## MATERIAL TO PROCESS:
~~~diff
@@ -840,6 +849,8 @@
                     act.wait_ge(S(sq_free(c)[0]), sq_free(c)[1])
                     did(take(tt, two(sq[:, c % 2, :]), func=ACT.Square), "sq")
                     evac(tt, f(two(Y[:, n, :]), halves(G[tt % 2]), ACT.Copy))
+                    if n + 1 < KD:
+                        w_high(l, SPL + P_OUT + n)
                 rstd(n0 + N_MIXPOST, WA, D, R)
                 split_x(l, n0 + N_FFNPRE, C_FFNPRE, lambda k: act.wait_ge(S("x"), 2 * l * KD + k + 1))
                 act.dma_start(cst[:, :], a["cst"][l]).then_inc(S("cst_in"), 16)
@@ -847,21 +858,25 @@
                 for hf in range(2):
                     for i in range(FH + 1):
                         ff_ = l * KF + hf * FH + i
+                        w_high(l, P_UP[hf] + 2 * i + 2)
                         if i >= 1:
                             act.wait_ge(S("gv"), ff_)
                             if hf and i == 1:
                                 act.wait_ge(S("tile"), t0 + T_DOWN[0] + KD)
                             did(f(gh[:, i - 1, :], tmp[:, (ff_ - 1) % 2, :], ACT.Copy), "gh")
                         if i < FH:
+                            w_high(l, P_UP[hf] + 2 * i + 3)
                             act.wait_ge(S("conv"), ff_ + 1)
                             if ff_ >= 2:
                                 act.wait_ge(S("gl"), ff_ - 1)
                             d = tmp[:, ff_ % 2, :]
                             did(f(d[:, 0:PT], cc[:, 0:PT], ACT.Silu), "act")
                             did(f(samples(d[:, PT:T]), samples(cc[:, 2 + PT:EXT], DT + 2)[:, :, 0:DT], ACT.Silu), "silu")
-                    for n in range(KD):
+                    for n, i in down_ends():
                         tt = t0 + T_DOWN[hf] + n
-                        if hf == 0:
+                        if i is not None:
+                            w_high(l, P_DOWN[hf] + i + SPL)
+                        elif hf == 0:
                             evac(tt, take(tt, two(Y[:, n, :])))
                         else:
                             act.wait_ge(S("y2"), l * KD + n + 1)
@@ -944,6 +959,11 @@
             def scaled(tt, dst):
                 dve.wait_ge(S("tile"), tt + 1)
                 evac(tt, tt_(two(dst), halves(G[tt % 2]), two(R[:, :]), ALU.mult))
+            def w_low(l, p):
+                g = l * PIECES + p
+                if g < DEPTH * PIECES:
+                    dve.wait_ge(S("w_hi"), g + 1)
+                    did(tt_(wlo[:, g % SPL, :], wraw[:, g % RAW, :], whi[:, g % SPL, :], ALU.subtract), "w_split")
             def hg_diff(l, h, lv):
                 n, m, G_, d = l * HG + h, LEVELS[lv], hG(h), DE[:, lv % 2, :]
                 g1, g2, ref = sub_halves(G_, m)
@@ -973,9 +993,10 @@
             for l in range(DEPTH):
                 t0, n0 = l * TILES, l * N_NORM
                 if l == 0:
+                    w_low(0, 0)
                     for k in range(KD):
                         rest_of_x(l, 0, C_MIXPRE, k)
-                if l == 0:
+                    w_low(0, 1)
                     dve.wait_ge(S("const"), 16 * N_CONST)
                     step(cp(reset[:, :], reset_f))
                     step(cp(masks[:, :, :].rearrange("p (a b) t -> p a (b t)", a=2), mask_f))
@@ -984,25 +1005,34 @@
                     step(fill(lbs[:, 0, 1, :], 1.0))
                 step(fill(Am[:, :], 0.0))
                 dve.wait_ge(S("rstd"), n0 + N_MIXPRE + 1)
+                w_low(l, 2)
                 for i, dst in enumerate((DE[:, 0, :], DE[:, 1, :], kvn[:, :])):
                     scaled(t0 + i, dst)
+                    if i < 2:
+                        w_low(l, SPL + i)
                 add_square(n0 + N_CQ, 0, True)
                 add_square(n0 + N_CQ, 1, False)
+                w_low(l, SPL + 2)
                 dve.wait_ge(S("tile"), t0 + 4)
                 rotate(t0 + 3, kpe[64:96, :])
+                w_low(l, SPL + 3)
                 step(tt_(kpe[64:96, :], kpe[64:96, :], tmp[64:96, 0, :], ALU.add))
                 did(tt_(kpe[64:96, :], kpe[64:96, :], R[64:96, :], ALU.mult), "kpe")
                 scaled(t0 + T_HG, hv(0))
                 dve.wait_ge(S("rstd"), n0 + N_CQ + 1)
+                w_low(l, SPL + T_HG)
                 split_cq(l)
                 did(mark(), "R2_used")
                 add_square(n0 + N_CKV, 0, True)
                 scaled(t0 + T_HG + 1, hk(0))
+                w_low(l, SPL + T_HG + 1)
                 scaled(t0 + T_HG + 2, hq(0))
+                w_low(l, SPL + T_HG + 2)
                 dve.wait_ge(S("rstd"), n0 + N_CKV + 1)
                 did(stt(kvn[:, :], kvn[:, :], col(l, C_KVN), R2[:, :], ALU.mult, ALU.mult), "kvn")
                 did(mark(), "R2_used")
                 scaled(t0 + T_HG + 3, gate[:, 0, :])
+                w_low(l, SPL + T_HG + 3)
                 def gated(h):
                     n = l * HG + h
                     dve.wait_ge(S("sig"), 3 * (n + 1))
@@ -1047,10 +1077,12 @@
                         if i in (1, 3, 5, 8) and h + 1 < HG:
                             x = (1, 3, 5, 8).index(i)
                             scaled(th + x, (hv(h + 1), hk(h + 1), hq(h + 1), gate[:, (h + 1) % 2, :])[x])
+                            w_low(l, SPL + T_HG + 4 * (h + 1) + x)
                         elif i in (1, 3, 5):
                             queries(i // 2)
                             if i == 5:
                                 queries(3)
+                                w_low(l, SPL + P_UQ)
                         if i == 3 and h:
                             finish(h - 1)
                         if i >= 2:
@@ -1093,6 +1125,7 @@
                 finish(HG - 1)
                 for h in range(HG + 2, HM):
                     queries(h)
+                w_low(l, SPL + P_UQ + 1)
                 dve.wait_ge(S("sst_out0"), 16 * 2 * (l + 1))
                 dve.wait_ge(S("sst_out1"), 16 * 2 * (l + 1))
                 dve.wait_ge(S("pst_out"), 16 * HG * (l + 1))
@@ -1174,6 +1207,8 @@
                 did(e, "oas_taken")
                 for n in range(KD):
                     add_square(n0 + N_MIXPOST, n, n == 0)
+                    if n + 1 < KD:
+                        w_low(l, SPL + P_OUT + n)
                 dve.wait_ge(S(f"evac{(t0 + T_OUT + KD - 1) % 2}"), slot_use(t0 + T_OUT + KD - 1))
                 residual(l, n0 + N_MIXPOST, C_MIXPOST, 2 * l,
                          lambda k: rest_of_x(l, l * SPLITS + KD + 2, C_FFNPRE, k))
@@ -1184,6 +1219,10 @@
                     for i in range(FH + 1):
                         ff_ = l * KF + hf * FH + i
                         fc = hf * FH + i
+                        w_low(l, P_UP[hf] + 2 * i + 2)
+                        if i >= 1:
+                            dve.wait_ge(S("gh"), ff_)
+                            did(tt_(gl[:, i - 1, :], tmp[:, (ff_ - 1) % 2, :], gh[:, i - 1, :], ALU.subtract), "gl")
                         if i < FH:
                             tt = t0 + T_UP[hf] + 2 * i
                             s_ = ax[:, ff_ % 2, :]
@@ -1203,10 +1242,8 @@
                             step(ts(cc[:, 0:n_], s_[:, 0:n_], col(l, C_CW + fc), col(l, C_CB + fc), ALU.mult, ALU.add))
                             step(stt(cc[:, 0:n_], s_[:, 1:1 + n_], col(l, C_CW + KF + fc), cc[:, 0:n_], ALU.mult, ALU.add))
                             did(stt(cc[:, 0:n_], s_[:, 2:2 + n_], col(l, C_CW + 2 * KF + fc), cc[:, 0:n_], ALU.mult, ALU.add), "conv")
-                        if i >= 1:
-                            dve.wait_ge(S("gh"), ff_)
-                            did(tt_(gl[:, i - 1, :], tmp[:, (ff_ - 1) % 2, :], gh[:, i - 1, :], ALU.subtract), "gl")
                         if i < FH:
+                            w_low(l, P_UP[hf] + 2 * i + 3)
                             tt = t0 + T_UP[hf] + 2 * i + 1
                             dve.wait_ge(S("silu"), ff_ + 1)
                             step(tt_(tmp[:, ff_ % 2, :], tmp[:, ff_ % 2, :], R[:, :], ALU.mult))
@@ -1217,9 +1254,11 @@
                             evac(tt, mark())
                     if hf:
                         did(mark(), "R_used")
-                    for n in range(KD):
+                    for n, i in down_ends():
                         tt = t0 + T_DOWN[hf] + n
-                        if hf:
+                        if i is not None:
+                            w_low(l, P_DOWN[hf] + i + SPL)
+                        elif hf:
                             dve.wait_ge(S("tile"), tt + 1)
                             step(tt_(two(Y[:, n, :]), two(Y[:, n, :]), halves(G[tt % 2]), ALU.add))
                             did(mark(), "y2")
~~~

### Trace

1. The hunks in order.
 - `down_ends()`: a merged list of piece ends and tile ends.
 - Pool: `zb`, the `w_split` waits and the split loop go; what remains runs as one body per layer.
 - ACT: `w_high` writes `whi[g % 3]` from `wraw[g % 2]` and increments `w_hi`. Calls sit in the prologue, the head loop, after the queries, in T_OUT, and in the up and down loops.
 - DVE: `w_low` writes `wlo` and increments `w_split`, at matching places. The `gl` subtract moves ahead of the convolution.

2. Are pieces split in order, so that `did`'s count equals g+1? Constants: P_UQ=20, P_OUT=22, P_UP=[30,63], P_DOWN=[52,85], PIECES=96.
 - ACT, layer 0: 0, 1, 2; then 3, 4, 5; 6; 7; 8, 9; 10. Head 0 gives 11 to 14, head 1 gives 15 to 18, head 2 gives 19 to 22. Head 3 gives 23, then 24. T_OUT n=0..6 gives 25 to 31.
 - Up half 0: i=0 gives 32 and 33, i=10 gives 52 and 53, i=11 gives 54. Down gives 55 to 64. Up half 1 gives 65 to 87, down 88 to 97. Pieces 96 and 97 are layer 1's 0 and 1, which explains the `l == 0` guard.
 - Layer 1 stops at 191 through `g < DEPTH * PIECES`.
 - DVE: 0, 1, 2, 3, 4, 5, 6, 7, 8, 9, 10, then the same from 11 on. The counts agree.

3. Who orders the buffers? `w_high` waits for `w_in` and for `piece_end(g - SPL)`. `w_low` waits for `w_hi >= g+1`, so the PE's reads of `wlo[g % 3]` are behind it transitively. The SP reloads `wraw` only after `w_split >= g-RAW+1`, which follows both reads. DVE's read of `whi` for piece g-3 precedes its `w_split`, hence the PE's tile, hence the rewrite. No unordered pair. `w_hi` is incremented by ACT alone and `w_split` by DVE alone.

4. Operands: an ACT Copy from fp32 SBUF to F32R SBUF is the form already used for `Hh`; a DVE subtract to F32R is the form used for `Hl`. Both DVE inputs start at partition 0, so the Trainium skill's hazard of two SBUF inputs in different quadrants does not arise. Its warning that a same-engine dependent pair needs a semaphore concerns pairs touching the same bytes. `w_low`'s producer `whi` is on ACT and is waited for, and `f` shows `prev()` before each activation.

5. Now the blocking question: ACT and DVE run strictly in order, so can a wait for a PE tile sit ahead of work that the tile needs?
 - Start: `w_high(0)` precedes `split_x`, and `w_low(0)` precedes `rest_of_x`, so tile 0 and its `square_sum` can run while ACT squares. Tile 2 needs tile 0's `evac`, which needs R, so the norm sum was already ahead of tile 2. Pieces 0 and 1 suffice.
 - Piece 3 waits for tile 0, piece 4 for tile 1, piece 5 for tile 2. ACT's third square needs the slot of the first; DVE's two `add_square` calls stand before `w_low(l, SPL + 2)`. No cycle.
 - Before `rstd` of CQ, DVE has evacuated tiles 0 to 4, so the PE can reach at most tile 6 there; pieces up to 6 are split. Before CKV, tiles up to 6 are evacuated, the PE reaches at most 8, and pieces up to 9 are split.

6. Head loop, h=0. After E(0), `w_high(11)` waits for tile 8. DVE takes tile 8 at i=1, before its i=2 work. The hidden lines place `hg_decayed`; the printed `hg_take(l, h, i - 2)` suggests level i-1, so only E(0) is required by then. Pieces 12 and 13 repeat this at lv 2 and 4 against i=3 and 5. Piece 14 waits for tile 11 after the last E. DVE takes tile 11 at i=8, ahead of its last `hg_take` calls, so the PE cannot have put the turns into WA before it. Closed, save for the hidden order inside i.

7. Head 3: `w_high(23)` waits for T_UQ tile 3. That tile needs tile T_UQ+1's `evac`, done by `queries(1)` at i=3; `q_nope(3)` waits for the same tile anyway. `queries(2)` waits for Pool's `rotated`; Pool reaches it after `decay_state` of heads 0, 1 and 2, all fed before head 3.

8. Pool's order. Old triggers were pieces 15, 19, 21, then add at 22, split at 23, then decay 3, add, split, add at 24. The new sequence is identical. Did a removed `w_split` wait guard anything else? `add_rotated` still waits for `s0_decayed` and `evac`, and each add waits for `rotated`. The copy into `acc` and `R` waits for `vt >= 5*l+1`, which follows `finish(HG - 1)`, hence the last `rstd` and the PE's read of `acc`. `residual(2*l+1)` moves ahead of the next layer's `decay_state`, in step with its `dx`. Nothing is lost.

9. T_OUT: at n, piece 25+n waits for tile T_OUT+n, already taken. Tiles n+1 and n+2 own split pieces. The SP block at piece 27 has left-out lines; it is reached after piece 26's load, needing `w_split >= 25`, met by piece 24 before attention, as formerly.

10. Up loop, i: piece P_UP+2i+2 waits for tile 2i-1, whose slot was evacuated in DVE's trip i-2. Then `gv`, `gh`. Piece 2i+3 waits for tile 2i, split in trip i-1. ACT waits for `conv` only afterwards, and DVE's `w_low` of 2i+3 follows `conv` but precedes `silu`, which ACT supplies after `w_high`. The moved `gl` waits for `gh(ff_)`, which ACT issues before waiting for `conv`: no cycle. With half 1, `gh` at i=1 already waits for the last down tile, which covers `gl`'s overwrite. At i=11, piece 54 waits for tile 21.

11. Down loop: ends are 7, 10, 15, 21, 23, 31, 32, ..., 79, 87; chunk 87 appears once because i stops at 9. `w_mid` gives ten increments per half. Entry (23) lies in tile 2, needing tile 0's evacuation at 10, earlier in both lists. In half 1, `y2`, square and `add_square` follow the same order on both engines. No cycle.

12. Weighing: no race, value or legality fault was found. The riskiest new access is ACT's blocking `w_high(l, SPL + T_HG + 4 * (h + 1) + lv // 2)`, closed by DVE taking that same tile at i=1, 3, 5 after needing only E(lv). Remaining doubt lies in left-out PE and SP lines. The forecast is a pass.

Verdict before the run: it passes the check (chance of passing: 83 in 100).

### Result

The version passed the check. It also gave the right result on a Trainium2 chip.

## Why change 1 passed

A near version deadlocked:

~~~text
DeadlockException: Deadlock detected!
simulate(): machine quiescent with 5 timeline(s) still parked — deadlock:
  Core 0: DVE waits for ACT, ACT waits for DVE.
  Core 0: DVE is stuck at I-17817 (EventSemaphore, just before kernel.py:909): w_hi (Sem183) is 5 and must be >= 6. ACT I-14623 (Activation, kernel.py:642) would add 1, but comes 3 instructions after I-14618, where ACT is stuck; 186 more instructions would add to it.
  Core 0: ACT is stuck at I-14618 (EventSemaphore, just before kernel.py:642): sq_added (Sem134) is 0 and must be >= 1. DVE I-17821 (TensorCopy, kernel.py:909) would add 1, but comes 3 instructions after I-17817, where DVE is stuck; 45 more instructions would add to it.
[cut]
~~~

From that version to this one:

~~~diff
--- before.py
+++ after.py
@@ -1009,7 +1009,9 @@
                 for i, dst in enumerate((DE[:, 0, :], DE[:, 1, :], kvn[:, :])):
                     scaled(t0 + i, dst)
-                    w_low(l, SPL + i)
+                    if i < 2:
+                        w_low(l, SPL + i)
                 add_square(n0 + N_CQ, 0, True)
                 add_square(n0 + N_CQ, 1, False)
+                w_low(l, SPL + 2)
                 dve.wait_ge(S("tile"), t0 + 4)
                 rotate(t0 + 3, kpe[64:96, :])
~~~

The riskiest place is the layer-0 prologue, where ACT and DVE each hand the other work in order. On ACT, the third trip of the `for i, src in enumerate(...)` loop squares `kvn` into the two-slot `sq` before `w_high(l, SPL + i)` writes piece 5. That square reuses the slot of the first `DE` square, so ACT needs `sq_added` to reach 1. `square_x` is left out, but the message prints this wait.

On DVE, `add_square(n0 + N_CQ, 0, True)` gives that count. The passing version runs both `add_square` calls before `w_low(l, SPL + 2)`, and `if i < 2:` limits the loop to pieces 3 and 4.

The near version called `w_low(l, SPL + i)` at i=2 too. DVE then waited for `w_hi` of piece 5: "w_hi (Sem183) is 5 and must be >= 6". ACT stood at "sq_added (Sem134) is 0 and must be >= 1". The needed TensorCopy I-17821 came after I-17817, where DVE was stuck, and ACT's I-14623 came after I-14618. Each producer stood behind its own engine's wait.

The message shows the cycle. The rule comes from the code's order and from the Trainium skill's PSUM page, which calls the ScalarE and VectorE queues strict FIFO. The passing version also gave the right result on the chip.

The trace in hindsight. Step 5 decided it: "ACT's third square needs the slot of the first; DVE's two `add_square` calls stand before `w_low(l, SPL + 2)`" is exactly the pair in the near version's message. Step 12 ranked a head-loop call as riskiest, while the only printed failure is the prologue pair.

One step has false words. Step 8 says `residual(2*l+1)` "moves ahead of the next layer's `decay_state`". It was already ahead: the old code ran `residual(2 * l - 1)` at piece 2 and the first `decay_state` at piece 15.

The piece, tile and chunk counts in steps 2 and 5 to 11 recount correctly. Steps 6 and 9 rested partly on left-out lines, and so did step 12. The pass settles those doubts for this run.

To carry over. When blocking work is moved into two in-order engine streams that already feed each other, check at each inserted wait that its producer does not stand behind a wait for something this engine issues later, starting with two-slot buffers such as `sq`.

## TASK DESCRIPTION:
In the material above, find each line that has the string "stops" and return it.

## RESULT OF THE TASK:
 - Layer 1 stops at 191 through `g < DEPTH * PIECES`.
11. Down loop: ends are 7, 10, 15, 21, 23, 31, 32, ..., 79, 87; chunk 87 appears once because i stops at 9. `w_mid` gives ten increments per half. Entry (23) lies in tile 2, needing tile 0's evacuation at 10, earlier in both lists. In half 1, `y2`, square and `add_square` follow the same order on both engines. No cycle.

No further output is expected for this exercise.